-- Supplied records follows --

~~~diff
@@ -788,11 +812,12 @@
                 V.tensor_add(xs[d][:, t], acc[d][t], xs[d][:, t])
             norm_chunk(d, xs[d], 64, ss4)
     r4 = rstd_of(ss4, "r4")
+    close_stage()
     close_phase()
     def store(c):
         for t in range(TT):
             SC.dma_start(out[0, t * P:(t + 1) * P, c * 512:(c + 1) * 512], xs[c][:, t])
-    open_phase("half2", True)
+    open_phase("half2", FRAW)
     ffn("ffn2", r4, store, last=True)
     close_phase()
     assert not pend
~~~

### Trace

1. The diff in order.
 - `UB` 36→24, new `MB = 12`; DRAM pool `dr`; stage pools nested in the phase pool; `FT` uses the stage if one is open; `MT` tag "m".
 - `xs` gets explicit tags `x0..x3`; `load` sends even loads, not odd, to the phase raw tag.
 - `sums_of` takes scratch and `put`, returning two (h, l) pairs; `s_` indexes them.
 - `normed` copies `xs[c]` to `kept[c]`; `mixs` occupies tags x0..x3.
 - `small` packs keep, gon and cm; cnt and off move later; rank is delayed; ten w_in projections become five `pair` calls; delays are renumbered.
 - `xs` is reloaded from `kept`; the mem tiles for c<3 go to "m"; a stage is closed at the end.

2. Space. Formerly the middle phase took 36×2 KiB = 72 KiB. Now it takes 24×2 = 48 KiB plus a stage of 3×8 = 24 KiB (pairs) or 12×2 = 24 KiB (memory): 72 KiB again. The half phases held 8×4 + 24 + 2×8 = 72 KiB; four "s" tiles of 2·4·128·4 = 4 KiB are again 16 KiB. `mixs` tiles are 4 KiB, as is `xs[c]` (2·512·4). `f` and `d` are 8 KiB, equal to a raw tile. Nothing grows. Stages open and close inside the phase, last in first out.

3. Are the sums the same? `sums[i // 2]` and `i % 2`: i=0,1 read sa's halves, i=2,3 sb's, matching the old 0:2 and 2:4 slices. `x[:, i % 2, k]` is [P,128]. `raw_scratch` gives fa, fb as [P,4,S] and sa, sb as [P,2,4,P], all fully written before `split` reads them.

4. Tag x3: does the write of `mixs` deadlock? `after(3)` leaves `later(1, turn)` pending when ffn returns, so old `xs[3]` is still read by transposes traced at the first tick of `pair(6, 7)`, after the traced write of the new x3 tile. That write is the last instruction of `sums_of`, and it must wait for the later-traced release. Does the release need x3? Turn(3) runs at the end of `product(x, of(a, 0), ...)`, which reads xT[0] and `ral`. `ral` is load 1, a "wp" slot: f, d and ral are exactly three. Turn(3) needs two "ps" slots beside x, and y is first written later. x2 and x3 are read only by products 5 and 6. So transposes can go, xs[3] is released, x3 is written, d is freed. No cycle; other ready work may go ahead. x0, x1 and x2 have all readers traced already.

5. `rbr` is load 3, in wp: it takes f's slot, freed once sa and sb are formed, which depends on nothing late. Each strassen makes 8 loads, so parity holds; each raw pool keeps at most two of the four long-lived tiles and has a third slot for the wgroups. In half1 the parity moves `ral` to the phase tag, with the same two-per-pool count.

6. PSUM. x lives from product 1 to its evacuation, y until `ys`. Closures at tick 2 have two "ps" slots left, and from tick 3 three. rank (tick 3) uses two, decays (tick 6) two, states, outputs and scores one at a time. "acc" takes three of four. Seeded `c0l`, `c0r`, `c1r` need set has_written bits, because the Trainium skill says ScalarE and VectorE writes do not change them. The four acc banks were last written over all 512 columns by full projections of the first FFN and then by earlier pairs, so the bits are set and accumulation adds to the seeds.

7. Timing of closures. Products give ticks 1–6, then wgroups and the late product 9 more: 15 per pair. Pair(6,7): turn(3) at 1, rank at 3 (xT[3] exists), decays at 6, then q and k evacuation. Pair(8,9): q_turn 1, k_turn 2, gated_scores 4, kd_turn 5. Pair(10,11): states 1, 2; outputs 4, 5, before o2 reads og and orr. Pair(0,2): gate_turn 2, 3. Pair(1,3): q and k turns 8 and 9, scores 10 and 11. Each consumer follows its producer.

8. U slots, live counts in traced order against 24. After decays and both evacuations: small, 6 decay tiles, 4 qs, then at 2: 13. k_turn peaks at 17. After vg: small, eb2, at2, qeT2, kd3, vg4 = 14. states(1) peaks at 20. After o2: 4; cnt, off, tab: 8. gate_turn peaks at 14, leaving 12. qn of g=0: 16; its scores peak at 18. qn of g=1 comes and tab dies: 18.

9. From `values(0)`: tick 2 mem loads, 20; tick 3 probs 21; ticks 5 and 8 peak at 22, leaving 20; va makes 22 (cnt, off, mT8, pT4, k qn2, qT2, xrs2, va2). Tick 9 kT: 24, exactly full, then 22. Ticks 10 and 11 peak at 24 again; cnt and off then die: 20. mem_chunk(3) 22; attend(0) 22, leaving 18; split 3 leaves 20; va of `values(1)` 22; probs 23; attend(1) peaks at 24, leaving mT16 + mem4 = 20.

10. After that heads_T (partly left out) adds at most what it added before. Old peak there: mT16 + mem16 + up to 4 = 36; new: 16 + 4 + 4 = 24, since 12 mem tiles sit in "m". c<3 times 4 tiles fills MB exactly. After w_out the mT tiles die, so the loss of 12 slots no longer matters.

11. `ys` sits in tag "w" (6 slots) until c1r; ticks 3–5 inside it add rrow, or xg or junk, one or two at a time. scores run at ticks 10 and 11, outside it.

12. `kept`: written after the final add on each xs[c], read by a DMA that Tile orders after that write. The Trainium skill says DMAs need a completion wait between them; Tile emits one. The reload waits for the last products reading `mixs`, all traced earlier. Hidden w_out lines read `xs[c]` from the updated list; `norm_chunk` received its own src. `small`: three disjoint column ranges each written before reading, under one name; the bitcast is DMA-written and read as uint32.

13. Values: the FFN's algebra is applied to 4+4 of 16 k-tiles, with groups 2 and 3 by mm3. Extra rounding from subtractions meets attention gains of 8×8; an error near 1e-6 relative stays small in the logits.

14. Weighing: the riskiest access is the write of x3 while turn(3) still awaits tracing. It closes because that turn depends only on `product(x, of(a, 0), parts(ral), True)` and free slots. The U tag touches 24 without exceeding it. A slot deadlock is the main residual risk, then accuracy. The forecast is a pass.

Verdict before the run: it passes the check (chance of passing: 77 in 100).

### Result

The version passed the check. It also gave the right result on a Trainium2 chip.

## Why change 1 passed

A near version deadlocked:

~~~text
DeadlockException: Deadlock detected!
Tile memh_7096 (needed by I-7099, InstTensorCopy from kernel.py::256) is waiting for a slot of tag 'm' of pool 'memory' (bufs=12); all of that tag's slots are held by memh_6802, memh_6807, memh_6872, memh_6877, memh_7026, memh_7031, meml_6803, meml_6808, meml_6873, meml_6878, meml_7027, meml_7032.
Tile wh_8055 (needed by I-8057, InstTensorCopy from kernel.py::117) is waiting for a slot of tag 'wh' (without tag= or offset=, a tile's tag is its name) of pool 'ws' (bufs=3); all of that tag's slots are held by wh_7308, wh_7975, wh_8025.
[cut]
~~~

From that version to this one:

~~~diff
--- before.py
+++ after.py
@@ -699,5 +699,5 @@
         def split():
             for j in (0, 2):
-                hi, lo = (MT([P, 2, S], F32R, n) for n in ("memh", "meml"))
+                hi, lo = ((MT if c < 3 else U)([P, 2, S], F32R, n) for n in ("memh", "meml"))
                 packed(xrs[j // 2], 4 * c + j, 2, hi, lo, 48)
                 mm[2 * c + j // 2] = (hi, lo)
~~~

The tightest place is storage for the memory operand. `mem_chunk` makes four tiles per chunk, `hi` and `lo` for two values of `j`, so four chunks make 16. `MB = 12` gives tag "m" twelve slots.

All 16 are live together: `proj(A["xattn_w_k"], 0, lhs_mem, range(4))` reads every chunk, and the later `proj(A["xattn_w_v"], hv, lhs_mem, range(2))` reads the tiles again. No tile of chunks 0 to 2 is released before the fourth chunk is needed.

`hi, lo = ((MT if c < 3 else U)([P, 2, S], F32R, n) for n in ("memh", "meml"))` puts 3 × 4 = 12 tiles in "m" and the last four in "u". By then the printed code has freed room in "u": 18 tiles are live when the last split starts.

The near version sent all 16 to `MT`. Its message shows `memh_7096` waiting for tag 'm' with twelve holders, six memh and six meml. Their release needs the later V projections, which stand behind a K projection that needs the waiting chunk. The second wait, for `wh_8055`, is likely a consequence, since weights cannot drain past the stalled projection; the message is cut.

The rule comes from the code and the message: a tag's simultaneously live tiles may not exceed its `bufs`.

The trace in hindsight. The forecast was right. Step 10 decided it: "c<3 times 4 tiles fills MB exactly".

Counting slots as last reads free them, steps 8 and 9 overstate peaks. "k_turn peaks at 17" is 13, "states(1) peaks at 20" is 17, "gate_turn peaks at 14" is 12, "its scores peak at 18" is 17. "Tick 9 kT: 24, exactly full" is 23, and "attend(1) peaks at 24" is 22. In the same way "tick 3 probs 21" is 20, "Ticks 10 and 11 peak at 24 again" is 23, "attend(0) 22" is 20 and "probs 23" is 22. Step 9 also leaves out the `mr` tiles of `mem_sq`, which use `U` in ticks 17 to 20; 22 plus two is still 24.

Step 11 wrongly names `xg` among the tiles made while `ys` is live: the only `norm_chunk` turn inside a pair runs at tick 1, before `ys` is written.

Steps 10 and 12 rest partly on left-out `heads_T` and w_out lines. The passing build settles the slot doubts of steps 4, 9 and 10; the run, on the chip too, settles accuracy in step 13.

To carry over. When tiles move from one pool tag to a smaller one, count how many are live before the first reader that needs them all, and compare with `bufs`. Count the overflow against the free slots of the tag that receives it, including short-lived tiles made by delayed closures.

-- Supplied records concluded --

What you should do —
Out of the data above, transcribe exactly and only the lines starting with the line that has "2. Space. Formerly" and going on through the line that has "3. Are the sums", both included.

Task answer —
2. Space. Formerly the middle phase took 36×2 KiB = 72 KiB. Now it takes 24×2 = 48 KiB plus a stage of 3×8 = 24 KiB (pairs) or 12×2 = 24 KiB (memory): 72 KiB again. The half phases held 8×4 + 24 + 2×8 = 72 KiB; four "s" tiles of 2·4·128·4 = 4 KiB are again 16 KiB. `mixs` tiles are 4 KiB, as is `xs[c]` (2·512·4). `f` and `d` are 8 KiB, equal to a raw tile. Nothing grows. Stages open and close inside the phase, last in first out.

3. Are the sums the same? `sums[i // 2]` and `i % 2`: i=0,1 read sa's halves, i=2,3 sb's, matching the old 0:2 and 2:4 slices. `x[:, i % 2, k]` is [P,128]. `raw_scratch` gives fa, fb as [P,4,S] and sa, sb as [P,2,4,P], all fully written before `split` reads them.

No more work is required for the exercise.